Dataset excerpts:

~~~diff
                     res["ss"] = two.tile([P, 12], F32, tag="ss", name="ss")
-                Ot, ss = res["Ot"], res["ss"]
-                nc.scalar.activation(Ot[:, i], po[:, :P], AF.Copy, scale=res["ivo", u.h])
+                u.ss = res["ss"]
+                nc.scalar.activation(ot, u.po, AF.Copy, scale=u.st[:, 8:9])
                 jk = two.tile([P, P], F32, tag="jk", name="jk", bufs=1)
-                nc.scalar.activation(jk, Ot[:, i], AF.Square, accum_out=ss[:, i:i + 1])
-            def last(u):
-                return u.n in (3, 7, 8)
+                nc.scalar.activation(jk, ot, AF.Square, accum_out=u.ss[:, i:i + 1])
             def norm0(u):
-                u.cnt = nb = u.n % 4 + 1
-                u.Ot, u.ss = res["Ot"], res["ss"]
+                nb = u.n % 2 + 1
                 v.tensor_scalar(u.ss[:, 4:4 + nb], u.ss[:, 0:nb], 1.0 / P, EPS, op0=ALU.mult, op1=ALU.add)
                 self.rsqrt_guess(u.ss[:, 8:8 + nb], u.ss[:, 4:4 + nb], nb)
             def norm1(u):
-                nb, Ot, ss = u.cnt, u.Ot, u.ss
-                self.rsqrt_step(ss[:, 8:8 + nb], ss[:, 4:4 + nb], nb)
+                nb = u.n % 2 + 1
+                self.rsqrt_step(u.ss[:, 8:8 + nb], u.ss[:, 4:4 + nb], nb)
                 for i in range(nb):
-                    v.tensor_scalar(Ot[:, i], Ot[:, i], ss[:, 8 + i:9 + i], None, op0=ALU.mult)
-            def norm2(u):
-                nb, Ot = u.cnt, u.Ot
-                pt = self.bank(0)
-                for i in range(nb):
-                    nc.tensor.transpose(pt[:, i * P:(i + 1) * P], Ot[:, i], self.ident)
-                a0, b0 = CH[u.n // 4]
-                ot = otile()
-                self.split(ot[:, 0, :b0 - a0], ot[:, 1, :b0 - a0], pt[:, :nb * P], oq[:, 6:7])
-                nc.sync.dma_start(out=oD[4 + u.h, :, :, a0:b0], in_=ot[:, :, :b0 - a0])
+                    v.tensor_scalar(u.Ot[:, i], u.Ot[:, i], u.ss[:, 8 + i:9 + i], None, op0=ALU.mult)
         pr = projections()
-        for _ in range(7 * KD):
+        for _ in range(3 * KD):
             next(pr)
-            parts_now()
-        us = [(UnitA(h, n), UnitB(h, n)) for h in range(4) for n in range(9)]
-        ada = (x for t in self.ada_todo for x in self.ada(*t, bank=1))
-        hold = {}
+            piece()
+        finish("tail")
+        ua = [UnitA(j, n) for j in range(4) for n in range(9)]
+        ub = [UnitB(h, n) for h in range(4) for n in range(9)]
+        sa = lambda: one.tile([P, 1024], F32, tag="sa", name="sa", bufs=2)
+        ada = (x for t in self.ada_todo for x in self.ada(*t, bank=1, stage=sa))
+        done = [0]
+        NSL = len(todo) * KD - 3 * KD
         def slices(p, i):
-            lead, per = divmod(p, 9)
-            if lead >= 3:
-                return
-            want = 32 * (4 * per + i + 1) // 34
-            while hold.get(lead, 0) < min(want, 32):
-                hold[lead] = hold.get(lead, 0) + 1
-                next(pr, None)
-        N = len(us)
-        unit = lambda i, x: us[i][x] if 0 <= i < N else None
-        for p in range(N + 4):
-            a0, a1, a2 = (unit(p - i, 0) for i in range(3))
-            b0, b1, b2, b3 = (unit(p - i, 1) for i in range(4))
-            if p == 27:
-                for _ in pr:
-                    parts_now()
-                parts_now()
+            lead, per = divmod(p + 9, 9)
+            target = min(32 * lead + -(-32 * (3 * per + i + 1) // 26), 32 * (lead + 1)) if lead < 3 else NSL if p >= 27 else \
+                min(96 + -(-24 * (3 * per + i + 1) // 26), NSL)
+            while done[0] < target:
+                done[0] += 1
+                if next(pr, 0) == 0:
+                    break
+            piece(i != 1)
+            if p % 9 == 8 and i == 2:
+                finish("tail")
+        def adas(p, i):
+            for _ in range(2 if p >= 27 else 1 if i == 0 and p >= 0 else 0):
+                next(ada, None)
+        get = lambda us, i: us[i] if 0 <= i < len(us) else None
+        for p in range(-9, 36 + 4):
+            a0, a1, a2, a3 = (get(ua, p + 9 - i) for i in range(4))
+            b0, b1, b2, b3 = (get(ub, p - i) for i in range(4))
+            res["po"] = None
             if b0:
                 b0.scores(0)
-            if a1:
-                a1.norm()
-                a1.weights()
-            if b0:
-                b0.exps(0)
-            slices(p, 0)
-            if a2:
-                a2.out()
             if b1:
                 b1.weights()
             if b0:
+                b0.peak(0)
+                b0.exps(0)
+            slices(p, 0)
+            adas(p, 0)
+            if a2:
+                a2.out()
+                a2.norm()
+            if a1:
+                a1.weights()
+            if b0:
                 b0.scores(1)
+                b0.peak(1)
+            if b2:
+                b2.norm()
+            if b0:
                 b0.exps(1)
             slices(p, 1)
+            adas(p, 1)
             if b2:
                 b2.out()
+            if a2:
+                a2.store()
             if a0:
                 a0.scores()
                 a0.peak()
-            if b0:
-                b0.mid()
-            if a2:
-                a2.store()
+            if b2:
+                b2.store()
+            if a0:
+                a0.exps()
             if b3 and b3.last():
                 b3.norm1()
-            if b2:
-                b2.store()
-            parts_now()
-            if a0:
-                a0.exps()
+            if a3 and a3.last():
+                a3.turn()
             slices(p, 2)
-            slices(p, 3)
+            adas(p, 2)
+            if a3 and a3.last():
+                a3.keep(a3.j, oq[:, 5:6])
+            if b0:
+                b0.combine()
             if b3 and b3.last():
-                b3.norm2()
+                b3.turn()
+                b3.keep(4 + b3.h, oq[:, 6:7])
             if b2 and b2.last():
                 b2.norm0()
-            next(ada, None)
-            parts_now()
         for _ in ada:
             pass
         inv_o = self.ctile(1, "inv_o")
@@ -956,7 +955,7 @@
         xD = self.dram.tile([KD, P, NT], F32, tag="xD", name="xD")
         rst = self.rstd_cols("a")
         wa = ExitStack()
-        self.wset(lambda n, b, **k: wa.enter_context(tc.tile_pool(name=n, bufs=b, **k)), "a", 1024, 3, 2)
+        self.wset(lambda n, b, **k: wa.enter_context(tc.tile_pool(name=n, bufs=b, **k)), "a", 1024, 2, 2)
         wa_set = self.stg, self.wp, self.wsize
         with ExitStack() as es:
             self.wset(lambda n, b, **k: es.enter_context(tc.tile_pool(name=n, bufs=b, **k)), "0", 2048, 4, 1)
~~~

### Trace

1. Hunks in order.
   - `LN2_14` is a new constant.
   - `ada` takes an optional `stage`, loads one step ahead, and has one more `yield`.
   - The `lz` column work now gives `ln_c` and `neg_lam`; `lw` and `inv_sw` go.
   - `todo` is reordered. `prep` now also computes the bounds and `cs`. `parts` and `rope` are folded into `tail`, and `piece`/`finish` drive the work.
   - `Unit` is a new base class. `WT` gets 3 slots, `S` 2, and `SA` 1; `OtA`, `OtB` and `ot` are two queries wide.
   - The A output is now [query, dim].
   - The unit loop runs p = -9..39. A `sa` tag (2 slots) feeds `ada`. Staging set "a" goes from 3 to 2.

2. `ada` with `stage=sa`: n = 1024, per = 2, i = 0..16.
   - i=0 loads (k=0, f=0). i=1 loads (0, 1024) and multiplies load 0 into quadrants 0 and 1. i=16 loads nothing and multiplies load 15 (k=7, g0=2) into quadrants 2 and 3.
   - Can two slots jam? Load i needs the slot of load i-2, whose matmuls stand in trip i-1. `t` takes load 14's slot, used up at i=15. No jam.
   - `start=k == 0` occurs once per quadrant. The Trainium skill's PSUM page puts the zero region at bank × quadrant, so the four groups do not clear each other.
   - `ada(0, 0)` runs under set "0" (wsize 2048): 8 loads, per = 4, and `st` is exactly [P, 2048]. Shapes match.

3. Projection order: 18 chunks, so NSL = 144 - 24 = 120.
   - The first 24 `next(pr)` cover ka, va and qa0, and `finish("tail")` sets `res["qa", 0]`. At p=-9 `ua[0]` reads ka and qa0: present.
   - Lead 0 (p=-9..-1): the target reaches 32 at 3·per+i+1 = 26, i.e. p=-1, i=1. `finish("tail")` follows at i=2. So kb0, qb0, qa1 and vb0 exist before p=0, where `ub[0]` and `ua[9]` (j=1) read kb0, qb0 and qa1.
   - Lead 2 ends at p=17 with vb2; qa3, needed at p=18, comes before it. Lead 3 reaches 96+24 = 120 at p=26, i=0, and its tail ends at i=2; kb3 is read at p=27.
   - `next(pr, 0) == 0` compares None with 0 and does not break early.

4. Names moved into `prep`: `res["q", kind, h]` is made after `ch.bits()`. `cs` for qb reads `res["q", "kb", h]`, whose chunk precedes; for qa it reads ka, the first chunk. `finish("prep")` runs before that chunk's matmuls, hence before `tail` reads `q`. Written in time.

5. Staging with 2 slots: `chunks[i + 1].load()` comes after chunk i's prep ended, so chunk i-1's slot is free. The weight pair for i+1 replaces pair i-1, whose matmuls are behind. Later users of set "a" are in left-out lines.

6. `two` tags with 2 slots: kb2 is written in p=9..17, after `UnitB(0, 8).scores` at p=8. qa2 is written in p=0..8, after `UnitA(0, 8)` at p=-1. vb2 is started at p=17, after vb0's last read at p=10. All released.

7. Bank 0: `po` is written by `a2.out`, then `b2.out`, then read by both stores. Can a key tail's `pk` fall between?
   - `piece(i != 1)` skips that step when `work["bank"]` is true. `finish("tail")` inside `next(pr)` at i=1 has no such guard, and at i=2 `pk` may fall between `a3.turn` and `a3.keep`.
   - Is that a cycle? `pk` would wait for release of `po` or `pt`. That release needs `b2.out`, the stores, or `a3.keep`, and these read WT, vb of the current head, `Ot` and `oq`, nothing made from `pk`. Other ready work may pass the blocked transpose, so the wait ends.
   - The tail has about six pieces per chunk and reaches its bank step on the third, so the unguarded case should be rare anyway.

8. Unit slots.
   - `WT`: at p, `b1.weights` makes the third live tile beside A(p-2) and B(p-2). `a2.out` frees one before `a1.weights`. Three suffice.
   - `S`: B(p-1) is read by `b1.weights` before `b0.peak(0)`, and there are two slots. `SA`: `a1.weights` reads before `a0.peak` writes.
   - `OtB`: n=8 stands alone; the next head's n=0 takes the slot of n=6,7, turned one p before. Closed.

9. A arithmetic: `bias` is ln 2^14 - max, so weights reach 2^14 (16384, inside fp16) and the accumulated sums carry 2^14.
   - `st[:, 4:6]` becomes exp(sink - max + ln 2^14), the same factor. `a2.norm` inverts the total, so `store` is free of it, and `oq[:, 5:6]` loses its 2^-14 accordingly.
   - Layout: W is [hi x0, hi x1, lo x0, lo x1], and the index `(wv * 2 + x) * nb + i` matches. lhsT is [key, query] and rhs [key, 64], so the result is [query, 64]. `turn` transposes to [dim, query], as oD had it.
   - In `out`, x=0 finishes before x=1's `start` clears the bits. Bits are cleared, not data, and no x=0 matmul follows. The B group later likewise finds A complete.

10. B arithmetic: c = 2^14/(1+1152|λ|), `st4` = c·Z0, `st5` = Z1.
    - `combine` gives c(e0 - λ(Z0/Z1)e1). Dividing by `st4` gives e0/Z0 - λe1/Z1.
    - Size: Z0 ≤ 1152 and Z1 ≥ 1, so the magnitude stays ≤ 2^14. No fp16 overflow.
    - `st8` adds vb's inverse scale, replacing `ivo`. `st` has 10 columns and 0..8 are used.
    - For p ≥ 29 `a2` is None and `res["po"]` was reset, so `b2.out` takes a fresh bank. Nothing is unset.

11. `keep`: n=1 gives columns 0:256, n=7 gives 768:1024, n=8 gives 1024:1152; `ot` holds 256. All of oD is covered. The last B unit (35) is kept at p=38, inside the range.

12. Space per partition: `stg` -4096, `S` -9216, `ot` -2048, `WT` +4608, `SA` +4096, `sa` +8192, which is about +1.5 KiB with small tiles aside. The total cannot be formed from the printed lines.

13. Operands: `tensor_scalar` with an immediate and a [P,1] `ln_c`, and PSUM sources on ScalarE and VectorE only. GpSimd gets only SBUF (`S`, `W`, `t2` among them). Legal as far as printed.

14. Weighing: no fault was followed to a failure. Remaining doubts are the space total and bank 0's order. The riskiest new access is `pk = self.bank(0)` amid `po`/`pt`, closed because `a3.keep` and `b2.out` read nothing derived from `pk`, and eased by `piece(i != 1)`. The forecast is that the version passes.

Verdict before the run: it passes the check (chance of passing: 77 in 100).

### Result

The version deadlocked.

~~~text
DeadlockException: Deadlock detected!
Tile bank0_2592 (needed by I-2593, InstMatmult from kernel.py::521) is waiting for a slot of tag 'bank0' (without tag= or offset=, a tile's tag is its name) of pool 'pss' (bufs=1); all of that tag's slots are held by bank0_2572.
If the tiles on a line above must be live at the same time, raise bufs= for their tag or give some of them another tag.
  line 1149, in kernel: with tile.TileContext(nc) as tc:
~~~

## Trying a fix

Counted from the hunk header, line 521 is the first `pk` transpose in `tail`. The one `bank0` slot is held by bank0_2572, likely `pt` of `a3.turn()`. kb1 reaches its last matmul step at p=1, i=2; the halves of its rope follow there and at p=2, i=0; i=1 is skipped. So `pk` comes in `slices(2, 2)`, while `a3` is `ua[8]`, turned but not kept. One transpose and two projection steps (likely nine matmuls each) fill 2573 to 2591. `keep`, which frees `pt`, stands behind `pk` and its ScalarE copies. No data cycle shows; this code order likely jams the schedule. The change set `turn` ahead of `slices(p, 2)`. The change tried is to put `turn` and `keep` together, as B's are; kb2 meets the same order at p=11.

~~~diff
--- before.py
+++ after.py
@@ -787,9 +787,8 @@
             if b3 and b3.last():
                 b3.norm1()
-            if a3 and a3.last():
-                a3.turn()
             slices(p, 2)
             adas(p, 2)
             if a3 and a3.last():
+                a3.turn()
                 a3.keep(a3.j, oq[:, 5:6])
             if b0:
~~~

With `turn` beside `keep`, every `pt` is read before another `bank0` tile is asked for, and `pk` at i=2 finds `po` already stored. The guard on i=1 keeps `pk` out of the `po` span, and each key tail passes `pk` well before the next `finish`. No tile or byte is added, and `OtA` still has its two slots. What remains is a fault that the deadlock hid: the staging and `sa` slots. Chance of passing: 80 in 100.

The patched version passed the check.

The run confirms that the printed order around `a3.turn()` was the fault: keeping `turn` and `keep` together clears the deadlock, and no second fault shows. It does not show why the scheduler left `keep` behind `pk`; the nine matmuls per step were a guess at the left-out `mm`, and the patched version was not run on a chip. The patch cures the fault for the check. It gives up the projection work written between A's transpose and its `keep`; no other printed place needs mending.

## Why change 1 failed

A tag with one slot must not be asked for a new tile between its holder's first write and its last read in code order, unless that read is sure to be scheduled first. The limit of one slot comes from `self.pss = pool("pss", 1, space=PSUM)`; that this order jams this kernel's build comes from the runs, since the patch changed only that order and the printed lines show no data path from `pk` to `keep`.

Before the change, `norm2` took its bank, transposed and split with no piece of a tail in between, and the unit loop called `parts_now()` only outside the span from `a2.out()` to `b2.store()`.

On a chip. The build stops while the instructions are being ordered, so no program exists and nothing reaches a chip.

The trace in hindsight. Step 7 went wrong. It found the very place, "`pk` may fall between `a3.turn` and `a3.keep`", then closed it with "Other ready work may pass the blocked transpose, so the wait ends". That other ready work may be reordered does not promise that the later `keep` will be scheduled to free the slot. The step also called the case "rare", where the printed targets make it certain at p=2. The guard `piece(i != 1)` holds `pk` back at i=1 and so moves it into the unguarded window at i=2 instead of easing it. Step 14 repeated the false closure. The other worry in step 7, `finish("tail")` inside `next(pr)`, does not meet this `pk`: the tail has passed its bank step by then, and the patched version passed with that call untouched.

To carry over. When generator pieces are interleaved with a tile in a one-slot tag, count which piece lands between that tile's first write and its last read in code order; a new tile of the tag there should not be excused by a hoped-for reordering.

WORK REQUEST → In the data above, find the line that contains "drive the work." and the line that contains "2, i = 0..16.". Repeat exactly those lines and every line between them, and only those.

EXPECTED ANSWER →
   - `todo` is reordered. `prep` now also computes the bounds and `cs`. `parts` and `rope` are folded into `tail`, and `piece`/`finish` drive the work.
   - `Unit` is a new base class. `WT` gets 3 slots, `S` 2, and `SA` 1; `OtA`, `OtB` and `ot` are two queries wide.
   - The A output is now [query, dim].
   - The unit loop runs p = -9..39. A `sa` tag (2 slots) feeds `ada`. Staging set "a" goes from 3 to 2.

2. `ada` with `stage=sa`: n = 1024, per = 2, i = 0..16.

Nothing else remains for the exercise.